» **WHAT IS REQUIRED**:
Please repeat exactly the lines below from the one containing "sps[:, 0:1], ACT.Exp)" down to the one containing "The near version lacked", both included, and nothing else.

(Data excerpts)
##############################

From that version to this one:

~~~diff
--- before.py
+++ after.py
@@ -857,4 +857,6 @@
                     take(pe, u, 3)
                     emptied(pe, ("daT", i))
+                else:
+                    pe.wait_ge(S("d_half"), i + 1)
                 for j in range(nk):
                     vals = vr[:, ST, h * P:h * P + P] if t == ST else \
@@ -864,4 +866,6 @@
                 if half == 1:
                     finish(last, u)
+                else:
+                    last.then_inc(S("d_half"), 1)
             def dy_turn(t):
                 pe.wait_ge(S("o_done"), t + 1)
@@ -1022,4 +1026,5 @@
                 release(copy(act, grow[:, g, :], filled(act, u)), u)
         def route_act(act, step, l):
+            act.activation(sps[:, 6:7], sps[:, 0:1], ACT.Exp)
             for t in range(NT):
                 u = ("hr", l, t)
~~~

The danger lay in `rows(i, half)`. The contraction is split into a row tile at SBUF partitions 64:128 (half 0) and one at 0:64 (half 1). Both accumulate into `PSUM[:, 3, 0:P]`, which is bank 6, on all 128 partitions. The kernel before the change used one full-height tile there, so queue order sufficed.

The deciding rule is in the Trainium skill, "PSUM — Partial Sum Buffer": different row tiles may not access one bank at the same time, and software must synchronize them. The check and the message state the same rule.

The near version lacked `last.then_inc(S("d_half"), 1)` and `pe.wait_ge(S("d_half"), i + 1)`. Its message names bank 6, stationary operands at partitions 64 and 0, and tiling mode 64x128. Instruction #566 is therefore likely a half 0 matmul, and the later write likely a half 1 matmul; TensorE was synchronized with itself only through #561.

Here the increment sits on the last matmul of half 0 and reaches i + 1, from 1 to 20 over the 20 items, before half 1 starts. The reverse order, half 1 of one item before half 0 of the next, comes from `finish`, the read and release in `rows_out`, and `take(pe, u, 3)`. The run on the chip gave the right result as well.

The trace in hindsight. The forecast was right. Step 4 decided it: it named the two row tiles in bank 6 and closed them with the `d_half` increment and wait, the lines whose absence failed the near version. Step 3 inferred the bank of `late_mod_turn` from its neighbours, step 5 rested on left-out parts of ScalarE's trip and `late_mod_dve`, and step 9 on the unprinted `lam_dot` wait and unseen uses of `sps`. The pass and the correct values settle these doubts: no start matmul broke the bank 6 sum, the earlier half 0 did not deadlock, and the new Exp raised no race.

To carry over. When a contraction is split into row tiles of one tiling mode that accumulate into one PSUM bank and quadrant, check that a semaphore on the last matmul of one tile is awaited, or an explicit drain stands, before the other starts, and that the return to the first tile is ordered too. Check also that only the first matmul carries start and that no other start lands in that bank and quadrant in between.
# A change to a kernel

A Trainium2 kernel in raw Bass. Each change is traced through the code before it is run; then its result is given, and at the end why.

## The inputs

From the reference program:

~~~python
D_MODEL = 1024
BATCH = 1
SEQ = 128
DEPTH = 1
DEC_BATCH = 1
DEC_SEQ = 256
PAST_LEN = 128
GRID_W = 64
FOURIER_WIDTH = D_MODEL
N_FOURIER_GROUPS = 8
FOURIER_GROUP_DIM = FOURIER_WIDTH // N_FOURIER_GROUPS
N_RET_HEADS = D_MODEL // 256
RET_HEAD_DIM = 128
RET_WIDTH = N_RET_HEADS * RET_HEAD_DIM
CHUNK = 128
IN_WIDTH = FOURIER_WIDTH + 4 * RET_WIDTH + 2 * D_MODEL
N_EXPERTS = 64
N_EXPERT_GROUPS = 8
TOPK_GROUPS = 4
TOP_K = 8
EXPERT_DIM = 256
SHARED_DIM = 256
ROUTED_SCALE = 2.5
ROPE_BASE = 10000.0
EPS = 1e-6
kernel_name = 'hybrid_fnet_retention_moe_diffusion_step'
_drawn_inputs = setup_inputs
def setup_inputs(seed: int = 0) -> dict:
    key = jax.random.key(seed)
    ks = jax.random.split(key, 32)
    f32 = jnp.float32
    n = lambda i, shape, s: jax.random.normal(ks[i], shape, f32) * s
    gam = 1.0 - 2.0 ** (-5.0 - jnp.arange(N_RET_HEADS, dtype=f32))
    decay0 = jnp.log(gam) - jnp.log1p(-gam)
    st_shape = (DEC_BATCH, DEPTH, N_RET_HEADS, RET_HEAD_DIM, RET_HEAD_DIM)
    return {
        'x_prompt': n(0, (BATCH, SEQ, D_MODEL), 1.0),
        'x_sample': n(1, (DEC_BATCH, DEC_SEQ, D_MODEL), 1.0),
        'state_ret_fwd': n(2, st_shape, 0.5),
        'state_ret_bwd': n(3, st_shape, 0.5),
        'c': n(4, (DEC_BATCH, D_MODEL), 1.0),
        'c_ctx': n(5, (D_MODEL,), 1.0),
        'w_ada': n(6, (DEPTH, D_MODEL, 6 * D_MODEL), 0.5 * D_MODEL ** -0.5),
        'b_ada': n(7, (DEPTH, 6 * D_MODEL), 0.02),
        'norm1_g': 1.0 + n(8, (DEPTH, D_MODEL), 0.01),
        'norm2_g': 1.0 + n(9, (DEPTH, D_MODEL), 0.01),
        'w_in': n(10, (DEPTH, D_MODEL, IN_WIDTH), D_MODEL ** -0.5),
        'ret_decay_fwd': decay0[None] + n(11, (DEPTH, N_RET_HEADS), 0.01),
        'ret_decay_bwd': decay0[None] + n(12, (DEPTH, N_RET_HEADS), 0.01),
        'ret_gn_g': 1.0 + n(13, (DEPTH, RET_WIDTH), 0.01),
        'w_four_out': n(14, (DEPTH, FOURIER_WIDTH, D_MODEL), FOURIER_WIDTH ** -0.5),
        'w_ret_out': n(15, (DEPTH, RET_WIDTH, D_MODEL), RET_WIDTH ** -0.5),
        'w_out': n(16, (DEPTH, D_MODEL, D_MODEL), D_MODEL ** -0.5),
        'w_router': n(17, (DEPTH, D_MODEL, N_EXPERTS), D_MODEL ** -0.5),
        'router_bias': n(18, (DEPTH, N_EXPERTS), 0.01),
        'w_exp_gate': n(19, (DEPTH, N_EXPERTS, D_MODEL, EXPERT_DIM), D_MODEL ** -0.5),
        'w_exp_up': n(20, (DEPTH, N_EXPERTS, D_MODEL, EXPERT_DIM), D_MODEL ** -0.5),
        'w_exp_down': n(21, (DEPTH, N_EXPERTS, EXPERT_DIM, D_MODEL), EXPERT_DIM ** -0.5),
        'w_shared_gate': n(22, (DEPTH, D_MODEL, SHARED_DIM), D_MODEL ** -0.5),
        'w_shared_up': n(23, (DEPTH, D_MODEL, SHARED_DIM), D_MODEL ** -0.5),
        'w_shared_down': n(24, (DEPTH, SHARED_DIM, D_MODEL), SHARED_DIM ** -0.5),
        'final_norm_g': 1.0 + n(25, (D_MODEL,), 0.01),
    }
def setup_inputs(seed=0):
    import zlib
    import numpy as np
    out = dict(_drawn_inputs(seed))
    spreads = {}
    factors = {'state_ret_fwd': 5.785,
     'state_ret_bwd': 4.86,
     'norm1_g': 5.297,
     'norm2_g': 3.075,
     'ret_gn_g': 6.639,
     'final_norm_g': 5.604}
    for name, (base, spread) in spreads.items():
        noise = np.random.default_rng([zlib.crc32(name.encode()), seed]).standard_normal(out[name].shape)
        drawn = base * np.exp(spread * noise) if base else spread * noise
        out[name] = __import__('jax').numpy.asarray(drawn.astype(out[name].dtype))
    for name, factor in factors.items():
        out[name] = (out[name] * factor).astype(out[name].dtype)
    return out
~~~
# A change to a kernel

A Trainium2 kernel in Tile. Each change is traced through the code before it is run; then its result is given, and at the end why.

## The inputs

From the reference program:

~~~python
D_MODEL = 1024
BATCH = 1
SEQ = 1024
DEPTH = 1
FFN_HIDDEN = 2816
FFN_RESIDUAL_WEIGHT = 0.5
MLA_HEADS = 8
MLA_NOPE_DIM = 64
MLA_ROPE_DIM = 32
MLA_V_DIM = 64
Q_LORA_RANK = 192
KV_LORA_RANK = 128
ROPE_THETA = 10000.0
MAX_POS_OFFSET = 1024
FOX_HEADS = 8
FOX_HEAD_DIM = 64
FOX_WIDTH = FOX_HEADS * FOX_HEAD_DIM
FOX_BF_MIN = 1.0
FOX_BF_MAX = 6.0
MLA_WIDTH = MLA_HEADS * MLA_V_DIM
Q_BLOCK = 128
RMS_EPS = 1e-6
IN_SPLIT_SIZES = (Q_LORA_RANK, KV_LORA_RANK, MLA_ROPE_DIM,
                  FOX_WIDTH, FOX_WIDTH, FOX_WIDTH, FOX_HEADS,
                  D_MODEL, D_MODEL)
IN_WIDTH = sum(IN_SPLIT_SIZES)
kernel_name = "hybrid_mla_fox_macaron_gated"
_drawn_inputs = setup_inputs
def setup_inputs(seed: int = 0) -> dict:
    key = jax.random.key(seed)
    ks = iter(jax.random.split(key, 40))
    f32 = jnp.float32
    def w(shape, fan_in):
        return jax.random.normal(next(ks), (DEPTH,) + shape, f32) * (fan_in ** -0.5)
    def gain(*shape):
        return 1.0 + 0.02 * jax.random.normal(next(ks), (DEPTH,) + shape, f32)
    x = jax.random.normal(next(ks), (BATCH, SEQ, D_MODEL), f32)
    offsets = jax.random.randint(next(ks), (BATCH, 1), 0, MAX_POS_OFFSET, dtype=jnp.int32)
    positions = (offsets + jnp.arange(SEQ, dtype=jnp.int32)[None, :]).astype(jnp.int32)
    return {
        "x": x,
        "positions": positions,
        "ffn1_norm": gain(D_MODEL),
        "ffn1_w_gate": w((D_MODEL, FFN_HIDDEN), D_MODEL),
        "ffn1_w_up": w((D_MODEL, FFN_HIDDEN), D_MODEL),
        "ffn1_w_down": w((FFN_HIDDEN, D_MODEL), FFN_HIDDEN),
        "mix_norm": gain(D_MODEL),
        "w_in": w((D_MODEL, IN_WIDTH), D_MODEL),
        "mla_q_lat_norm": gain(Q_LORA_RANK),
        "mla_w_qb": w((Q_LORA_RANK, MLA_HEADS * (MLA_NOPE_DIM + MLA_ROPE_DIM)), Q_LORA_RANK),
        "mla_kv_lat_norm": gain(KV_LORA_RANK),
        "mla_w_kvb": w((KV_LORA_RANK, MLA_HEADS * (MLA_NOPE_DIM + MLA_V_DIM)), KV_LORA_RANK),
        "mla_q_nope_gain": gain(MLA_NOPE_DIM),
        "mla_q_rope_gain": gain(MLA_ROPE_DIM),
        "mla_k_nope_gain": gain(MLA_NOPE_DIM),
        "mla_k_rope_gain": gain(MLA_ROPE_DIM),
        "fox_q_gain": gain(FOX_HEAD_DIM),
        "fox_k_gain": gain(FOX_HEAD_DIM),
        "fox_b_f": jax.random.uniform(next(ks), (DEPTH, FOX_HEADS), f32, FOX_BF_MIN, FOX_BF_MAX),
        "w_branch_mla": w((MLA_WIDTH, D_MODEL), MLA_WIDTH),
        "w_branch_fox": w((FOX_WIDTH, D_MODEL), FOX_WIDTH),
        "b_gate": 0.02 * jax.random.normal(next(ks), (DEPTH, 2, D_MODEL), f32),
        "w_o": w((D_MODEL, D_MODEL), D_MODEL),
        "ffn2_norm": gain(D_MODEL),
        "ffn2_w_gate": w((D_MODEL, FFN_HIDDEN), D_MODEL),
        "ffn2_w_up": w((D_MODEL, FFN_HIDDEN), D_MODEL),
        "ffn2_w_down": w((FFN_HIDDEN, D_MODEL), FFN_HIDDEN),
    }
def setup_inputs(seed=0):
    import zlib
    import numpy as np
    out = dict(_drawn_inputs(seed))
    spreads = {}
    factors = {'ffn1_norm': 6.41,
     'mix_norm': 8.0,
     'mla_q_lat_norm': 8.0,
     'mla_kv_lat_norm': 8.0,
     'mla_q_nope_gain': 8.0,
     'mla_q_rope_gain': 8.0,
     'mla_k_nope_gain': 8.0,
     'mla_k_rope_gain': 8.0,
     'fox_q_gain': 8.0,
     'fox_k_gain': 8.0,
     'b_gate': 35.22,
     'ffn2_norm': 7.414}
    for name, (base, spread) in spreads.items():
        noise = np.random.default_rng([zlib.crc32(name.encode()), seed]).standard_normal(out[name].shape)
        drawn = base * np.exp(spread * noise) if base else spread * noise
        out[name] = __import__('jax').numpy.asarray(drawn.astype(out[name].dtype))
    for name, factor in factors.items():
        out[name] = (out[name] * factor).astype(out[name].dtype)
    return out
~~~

##############################

» **WRITTEN RESPONSE**:
+            act.activation(sps[:, 6:7], sps[:, 0:1], ACT.Exp)
             for t in range(NT):
                 u = ("hr", l, t)
~~~

The danger lay in `rows(i, half)`. The contraction is split into a row tile at SBUF partitions 64:128 (half 0) and one at 0:64 (half 1). Both accumulate into `PSUM[:, 3, 0:P]`, which is bank 6, on all 128 partitions. The kernel before the change used one full-height tile there, so queue order sufficed.

The deciding rule is in the Trainium skill, "PSUM — Partial Sum Buffer": different row tiles may not access one bank at the same time, and software must synchronize them. The check and the message state the same rule.

The near version lacked `last.then_inc(S("d_half"), 1)` and `pe.wait_ge(S("d_half"), i + 1)`. Its message names bank 6, stationary operands at partitions 64 and 0, and tiling mode 64x128. Instruction #566 is therefore likely a half 0 matmul, and the later write likely a half 1 matmul; TensorE was synchronized with itself only through #561.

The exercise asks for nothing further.